> [WORK TO BE COMPLETED] Of the lines listed below, return exactly those that run from the line containing "- Bytes over" through the line containing "- The engines", both included.

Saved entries
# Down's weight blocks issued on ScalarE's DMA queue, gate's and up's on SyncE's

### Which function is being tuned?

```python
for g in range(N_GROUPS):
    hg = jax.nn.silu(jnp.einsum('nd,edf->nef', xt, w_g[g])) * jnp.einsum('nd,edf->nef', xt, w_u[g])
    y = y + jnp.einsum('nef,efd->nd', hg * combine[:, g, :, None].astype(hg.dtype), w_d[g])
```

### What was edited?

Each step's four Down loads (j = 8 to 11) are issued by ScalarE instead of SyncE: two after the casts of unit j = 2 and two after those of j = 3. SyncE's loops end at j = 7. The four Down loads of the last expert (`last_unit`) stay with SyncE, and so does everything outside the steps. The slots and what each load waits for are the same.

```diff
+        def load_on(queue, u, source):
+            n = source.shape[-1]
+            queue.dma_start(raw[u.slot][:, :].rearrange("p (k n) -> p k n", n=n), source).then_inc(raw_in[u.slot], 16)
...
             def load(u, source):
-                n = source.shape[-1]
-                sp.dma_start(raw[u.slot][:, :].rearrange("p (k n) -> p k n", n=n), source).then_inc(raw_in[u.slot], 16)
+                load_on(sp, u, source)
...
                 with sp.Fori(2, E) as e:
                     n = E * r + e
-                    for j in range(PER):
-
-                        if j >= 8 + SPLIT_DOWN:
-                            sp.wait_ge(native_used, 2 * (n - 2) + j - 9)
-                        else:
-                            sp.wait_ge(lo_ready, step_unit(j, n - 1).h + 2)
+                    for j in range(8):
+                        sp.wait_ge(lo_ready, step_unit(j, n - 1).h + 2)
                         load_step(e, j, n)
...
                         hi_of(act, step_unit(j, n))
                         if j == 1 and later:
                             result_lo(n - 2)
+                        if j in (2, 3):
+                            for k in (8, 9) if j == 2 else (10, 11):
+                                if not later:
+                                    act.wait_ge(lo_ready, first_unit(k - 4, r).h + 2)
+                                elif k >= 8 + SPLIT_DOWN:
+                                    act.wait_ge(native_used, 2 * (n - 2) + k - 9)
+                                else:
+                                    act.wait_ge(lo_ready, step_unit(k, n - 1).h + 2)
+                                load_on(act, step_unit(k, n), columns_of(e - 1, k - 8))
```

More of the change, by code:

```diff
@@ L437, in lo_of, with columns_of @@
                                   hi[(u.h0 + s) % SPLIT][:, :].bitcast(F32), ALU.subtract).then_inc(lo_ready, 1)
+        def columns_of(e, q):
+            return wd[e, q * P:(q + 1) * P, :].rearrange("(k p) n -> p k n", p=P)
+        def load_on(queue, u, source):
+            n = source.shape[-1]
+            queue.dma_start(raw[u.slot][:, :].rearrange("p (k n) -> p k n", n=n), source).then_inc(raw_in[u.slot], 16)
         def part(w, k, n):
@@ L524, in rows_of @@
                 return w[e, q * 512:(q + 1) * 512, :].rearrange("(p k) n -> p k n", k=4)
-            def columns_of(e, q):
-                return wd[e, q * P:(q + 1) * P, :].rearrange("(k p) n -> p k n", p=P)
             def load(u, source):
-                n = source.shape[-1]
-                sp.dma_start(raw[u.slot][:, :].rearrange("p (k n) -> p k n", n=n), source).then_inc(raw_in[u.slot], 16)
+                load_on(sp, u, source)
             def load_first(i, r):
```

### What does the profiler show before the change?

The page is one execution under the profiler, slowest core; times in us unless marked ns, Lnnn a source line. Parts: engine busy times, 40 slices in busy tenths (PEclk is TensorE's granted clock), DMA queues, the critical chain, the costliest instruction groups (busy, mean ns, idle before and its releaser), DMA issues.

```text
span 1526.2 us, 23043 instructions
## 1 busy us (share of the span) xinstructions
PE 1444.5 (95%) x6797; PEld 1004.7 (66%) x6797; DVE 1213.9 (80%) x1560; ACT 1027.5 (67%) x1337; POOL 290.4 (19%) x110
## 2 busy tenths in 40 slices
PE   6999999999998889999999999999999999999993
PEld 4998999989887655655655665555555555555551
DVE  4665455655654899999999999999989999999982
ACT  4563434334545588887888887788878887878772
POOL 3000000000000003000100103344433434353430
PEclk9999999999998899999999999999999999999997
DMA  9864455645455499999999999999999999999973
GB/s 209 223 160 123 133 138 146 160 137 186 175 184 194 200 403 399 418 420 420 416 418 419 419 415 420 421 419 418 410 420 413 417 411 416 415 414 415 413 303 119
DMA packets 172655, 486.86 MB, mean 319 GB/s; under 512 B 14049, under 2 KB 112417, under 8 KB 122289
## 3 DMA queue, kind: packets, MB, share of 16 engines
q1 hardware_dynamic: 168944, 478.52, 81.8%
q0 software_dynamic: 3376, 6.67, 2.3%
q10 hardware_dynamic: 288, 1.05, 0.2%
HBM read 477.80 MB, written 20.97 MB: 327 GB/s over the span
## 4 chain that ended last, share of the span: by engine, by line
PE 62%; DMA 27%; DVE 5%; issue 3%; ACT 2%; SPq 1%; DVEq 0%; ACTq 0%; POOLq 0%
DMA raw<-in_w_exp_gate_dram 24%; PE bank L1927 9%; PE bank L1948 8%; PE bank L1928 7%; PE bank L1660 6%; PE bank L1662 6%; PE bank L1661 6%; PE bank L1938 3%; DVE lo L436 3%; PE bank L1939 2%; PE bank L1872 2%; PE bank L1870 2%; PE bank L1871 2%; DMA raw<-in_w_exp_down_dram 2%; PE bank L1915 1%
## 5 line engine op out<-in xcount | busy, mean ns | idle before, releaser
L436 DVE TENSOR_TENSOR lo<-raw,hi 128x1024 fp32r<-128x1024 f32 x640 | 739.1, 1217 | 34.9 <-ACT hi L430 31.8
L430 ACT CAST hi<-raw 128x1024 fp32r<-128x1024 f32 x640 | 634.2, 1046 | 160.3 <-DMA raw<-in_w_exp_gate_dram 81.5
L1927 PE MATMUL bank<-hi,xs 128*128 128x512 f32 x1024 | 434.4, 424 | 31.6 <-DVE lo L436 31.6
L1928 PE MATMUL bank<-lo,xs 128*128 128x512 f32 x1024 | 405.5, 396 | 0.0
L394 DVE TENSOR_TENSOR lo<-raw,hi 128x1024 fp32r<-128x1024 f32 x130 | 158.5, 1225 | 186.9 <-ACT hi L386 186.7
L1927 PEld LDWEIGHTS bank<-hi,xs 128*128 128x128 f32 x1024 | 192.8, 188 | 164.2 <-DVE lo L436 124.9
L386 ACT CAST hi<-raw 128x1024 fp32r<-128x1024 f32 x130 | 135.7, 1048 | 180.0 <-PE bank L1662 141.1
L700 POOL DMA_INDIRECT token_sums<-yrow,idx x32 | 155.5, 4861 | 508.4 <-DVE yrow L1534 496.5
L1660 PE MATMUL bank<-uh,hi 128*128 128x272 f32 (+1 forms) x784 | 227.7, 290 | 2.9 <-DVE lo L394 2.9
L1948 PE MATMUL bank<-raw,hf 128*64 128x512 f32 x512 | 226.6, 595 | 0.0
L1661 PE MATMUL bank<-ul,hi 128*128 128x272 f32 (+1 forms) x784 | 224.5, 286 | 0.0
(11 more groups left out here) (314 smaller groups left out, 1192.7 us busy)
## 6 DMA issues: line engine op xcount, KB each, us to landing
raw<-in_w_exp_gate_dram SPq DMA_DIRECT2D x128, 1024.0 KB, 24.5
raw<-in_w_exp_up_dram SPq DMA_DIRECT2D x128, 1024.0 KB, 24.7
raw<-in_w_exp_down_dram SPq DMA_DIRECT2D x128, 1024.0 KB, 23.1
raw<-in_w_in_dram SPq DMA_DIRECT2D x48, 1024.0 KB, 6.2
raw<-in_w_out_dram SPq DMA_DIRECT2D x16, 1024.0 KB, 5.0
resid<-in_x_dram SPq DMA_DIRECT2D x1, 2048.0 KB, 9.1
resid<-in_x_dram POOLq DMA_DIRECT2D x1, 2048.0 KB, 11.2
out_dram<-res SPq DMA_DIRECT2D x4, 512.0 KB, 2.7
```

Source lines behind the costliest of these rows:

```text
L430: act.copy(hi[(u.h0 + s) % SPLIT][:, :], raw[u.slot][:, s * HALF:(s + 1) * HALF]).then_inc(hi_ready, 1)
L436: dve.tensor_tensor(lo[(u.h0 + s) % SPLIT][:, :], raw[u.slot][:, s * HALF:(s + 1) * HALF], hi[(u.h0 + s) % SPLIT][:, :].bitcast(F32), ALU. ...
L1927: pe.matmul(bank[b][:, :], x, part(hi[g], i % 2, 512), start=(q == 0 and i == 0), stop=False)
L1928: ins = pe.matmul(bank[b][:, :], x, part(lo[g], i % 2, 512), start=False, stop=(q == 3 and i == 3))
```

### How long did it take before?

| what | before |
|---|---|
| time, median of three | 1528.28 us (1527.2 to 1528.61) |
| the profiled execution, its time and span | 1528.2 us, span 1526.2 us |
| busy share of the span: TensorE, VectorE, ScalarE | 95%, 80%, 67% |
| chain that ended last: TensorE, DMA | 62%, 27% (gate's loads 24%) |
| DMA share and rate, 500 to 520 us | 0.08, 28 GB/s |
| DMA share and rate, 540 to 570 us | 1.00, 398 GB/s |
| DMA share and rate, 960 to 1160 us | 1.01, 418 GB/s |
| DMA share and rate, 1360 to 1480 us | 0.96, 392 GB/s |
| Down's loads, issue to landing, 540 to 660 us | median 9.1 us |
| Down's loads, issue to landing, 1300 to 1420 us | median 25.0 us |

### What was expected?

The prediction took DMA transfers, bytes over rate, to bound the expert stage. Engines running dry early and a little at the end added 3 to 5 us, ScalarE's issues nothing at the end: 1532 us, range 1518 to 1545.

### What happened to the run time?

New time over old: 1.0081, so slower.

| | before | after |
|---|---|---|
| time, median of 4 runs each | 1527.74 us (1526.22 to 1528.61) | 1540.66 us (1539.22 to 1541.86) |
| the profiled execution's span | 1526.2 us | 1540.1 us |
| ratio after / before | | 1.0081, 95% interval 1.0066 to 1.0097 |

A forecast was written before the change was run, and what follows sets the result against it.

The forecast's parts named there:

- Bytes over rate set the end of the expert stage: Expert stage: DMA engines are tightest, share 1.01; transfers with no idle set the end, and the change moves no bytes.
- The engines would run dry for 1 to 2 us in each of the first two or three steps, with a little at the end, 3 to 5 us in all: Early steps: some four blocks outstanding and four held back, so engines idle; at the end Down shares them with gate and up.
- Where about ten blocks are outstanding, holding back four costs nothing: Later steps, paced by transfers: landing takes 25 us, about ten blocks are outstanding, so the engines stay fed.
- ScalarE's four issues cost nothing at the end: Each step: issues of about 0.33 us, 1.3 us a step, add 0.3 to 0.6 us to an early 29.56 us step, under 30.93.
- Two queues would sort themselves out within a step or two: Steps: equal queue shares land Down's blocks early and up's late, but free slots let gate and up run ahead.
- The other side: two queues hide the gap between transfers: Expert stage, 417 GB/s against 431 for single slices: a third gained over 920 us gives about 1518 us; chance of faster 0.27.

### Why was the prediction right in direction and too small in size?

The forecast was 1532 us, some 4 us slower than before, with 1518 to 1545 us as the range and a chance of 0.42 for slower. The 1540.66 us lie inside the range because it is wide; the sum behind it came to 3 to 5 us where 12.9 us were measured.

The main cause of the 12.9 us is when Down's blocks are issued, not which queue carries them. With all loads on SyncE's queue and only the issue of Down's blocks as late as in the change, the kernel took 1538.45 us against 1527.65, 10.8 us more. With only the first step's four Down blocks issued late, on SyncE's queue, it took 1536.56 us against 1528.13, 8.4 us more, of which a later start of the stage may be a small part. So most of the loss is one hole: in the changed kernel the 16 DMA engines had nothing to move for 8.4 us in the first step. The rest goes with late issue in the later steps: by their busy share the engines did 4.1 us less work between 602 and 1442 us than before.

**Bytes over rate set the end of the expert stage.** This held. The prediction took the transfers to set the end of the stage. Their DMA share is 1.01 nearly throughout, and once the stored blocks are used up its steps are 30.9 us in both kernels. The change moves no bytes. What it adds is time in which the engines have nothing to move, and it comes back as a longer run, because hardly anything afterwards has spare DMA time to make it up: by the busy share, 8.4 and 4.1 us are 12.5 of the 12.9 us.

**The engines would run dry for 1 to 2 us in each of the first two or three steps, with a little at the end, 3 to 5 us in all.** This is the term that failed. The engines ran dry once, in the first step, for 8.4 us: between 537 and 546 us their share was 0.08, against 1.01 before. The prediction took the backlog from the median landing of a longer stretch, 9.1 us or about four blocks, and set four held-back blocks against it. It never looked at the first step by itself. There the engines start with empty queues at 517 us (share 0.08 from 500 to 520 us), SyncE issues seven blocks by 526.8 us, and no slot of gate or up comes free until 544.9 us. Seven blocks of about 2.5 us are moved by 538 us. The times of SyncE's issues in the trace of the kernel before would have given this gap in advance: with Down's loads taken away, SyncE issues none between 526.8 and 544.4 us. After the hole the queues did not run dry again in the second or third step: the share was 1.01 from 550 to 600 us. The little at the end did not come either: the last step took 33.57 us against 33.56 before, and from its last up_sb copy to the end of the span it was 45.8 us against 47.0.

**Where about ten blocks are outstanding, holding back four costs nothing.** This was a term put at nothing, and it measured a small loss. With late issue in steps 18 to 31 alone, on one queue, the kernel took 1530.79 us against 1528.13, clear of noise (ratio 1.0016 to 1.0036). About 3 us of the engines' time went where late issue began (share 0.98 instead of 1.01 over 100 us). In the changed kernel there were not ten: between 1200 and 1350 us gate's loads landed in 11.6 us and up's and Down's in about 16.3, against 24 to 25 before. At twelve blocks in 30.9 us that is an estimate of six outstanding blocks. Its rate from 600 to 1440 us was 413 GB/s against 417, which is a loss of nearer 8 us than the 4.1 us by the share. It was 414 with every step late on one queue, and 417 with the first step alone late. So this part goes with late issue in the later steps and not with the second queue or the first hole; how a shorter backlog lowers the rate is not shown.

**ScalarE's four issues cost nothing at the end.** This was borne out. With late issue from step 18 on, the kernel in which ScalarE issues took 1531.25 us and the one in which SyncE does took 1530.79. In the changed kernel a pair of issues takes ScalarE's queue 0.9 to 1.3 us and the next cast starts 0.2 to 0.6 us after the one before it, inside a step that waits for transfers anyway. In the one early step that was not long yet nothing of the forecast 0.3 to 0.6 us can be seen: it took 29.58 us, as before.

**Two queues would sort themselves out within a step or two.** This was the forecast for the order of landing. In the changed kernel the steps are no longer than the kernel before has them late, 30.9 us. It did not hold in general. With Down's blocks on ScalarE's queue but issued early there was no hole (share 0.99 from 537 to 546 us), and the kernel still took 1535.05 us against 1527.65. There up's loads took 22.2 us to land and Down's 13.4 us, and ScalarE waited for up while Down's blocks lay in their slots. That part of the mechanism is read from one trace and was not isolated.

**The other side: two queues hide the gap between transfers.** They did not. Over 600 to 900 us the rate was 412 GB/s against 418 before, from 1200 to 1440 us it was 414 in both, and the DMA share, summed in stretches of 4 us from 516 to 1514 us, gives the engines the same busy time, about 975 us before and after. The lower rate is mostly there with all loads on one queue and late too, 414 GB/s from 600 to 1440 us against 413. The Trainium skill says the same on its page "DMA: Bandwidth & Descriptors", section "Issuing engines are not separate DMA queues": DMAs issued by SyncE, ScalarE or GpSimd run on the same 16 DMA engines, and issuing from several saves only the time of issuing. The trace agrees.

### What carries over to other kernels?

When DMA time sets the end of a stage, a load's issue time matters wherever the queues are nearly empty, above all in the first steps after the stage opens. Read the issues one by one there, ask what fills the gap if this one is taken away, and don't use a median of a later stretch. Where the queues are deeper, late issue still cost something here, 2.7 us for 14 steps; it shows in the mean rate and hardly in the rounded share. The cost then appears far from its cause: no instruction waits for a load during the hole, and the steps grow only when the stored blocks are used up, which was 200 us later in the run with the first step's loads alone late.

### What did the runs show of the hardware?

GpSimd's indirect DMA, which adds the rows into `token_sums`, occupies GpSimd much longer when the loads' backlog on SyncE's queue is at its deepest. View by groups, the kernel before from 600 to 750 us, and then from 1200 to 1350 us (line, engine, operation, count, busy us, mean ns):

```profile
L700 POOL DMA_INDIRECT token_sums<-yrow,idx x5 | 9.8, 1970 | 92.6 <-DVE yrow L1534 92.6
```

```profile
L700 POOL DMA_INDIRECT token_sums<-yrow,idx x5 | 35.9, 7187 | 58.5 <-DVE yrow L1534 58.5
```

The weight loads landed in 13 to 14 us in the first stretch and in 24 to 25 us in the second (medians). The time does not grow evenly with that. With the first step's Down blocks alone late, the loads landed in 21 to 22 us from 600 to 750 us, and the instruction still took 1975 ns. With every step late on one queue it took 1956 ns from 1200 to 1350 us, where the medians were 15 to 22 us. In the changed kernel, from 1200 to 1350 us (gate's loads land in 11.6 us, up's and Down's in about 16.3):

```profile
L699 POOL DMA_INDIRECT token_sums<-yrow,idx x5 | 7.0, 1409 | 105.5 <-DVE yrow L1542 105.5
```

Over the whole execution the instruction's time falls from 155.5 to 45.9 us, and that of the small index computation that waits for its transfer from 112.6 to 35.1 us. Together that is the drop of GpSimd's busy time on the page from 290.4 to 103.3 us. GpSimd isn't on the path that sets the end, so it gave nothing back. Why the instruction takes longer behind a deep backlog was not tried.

> [FINISHED EXERCISE]
- Bytes over rate set the end of the expert stage: Expert stage: DMA engines are tightest, share 1.01; transfers with no idle set the end, and the change moves no bytes.
- The engines would run dry for 1 to 2 us in each of the first two or three steps, with a little at the end, 3 to 5 us in all: Early steps: some four blocks outstanding and four held back, so engines idle; at the end Down shares them with gate and up.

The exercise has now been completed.